TASK BRIEF
An identical copy of all records below is to be written out.

RECORDS
--------

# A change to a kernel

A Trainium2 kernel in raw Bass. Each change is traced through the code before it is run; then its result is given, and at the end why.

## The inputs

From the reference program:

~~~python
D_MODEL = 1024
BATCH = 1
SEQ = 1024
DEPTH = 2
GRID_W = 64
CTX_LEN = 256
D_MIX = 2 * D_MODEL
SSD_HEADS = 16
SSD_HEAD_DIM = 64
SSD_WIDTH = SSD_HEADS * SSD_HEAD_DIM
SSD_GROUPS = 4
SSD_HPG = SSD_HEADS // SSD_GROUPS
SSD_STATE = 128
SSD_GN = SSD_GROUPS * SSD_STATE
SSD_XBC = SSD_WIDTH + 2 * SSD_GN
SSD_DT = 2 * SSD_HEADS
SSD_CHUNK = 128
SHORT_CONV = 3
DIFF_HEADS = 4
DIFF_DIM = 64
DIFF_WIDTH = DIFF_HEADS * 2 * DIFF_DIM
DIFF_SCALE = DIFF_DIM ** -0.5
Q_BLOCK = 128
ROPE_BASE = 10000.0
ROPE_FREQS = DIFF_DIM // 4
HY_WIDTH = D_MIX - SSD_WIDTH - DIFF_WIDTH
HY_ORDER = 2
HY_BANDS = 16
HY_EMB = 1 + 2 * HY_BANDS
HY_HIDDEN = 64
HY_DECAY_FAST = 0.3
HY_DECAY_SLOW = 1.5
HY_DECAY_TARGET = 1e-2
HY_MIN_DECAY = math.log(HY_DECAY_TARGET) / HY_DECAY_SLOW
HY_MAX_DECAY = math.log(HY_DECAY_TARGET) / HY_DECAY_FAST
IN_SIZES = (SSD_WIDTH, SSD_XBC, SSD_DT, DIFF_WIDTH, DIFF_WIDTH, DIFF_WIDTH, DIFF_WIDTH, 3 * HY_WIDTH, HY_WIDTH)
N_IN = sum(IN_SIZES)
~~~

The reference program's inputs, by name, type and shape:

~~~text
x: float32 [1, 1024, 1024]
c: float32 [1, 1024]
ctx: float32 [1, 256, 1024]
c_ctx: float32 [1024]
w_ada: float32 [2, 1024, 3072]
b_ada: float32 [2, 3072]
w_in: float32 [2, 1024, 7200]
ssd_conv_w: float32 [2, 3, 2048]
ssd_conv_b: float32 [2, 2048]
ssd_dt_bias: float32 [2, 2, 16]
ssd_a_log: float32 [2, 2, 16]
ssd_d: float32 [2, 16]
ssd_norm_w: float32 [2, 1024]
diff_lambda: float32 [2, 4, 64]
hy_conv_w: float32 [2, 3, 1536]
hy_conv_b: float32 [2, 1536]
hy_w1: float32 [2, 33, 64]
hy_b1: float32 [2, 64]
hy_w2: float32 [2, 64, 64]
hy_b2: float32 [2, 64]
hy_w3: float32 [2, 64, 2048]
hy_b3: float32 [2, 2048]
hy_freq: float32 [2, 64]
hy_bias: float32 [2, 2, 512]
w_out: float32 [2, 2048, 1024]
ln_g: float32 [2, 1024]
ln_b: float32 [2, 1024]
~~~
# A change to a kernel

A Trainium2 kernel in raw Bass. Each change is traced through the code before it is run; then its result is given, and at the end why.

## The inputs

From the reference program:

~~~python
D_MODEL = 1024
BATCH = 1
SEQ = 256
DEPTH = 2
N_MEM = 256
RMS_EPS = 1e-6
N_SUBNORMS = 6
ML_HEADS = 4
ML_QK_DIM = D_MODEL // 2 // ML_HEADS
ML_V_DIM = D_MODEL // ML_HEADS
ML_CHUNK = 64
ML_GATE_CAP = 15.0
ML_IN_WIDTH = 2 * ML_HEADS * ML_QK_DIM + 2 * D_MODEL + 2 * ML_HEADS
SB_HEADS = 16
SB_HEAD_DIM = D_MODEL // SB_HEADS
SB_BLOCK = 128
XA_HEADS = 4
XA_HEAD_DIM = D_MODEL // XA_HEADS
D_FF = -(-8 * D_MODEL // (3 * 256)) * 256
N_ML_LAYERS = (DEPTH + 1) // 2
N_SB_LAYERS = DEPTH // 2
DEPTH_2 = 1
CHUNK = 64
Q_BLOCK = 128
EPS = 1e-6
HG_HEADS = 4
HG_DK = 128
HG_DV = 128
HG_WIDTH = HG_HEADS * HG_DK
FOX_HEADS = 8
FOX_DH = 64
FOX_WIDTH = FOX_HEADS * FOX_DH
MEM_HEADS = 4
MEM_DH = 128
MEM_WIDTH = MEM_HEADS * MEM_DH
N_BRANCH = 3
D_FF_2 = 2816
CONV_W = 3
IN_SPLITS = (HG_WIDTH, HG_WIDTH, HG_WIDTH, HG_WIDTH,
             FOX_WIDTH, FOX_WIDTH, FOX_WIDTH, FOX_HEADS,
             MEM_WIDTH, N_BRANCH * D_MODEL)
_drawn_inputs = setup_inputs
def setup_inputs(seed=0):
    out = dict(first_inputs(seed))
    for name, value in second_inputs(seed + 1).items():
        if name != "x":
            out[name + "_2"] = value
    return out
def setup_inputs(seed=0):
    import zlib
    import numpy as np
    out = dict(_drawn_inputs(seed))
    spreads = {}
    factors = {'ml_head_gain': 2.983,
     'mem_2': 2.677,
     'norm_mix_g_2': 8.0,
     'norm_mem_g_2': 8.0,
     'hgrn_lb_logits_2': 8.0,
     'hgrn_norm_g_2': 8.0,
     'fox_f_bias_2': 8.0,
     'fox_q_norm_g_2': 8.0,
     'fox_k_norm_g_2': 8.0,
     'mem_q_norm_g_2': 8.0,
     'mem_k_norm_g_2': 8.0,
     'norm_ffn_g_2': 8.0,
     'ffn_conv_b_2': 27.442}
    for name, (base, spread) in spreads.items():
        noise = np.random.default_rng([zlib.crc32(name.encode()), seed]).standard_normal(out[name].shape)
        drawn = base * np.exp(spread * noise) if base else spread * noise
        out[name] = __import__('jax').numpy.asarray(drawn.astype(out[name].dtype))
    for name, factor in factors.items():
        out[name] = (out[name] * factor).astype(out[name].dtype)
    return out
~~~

--------

REPLY
# A change to a kernel

A Trainium2 kernel in raw Bass. Each change is traced through the code before it is run; then its result is given, and at the end why.

## The inputs

From the reference program:

~~~python
D_MODEL = 1024
BATCH = 1
SEQ = 1024
DEPTH = 2
GRID_W = 64
CTX_LEN = 256
D_MIX = 2 * D_MODEL
SSD_HEADS = 16
SSD_HEAD_DIM = 64
SSD_WIDTH = SSD_HEADS * SSD_HEAD_DIM
SSD_GROUPS = 4
SSD_HPG = SSD_HEADS // SSD_GROUPS
SSD_STATE = 128
SSD_GN = SSD_GROUPS * SSD_STATE
SSD_XBC = SSD_WIDTH + 2 * SSD_GN
SSD_DT = 2 * SSD_HEADS
SSD_CHUNK = 128
SHORT_CONV = 3
DIFF_HEADS = 4
DIFF_DIM = 64
DIFF_WIDTH = DIFF_HEADS * 2 * DIFF_DIM
DIFF_SCALE = DIFF_DIM ** -0.5
Q_BLOCK = 128
ROPE_BASE = 10000.0
ROPE_FREQS = DIFF_DIM // 4
HY_WIDTH = D_MIX - SSD_WIDTH - DIFF_WIDTH
HY_ORDER = 2
HY_BANDS = 16
HY_EMB = 1 + 2 * HY_BANDS
HY_HIDDEN = 64
HY_DECAY_FAST = 0.3
HY_DECAY_SLOW = 1.5
HY_DECAY_TARGET = 1e-2
HY_MIN_DECAY = math.log(HY_DECAY_TARGET) / HY_DECAY_SLOW
HY_MAX_DECAY = math.log(HY_DECAY_TARGET) / HY_DECAY_FAST
IN_SIZES = (SSD_WIDTH, SSD_XBC, SSD_DT, DIFF_WIDTH, DIFF_WIDTH, DIFF_WIDTH, DIFF_WIDTH, 3 * HY_WIDTH, HY_WIDTH)
N_IN = sum(IN_SIZES)
~~~

The reference program's inputs, by name, type and shape:

~~~text
x: float32 [1, 1024, 1024]
c: float32 [1, 1024]
ctx: float32 [1, 256, 1024]
c_ctx: float32 [1024]
w_ada: float32 [2, 1024, 3072]
b_ada: float32 [2, 3072]
w_in: float32 [2, 1024, 7200]
ssd_conv_w: float32 [2, 3, 2048]
ssd_conv_b: float32 [2, 2048]
ssd_dt_bias: float32 [2, 2, 16]
ssd_a_log: float32 [2, 2, 16]
ssd_d: float32 [2, 16]
ssd_norm_w: float32 [2, 1024]
diff_lambda: float32 [2, 4, 64]
hy_conv_w: float32 [2, 3, 1536]
hy_conv_b: float32 [2, 1536]
hy_w1: float32 [2, 33, 64]
hy_b1: float32 [2, 64]
hy_w2: float32 [2, 64, 64]
hy_b2: float32 [2, 64]
hy_w3: float32 [2, 64, 2048]
hy_b3: float32 [2, 2048]
hy_freq: float32 [2, 64]
hy_bias: float32 [2, 2, 512]
w_out: float32 [2, 2048, 1024]
ln_g: float32 [2, 1024]
ln_b: float32 [2, 1024]
~~~
# A change to a kernel

A Trainium2 kernel in raw Bass. Each change is traced through the code before it is run; then its result is given, and at the end why.

## The inputs

From the reference program:

~~~python
D_MODEL = 1024
BATCH = 1
SEQ = 256
DEPTH = 2
N_MEM = 256
RMS_EPS = 1e-6
N_SUBNORMS = 6
ML_HEADS = 4
ML_QK_DIM = D_MODEL // 2 // ML_HEADS
ML_V_DIM = D_MODEL // ML_HEADS
ML_CHUNK = 64
ML_GATE_CAP = 15.0
ML_IN_WIDTH = 2 * ML_HEADS * ML_QK_DIM + 2 * D_MODEL + 2 * ML_HEADS
SB_HEADS = 16
SB_HEAD_DIM = D_MODEL // SB_HEADS
SB_BLOCK = 128
XA_HEADS = 4
XA_HEAD_DIM = D_MODEL // XA_HEADS
D_FF = -(-8 * D_MODEL // (3 * 256)) * 256
N_ML_LAYERS = (DEPTH + 1) // 2
N_SB_LAYERS = DEPTH // 2
DEPTH_2 = 1
CHUNK = 64
Q_BLOCK = 128
EPS = 1e-6
HG_HEADS = 4
HG_DK = 128
HG_DV = 128
HG_WIDTH = HG_HEADS * HG_DK
FOX_HEADS = 8
FOX_DH = 64
FOX_WIDTH = FOX_HEADS * FOX_DH
MEM_HEADS = 4
MEM_DH = 128
MEM_WIDTH = MEM_HEADS * MEM_DH
N_BRANCH = 3
D_FF_2 = 2816
CONV_W = 3
IN_SPLITS = (HG_WIDTH, HG_WIDTH, HG_WIDTH, HG_WIDTH,
             FOX_WIDTH, FOX_WIDTH, FOX_WIDTH, FOX_HEADS,
             MEM_WIDTH, N_BRANCH * D_MODEL)
_drawn_inputs = setup_inputs
def setup_inputs(seed=0):
    out = dict(first_inputs(seed))
    for name, value in second_inputs(seed + 1).items():
        if name != "x":
            out[name + "_2"] = value
    return out
def setup_inputs(seed=0):
    import zlib
    import numpy as np
    out = dict(_drawn_inputs(seed))
    spreads = {}
    factors = {'ml_head_gain': 2.983,
     'mem_2': 2.677,
     'norm_mix_g_2': 8.0,
     'norm_mem_g_2': 8.0,
     'hgrn_lb_logits_2': 8.0,
     'hgrn_norm_g_2': 8.0,
     'fox_f_bias_2': 8.0,
     'fox_q_norm_g_2': 8.0,
     'fox_k_norm_g_2': 8.0,
     'mem_q_norm_g_2': 8.0,
     'mem_k_norm_g_2': 8.0,
     'norm_ffn_g_2': 8.0,
     'ffn_conv_b_2': 27.442}
    for name, (base, spread) in spreads.items():
        noise = np.random.default_rng([zlib.crc32(name.encode()), seed]).standard_normal(out[name].shape)
        drawn = base * np.exp(spread * noise) if base else spread * noise
        out[name] = __import__('jax').numpy.asarray(drawn.astype(out[name].dtype))
    for name, factor in factors.items():
        out[name] = (out[name] * factor).astype(out[name].dtype)
    return out
~~~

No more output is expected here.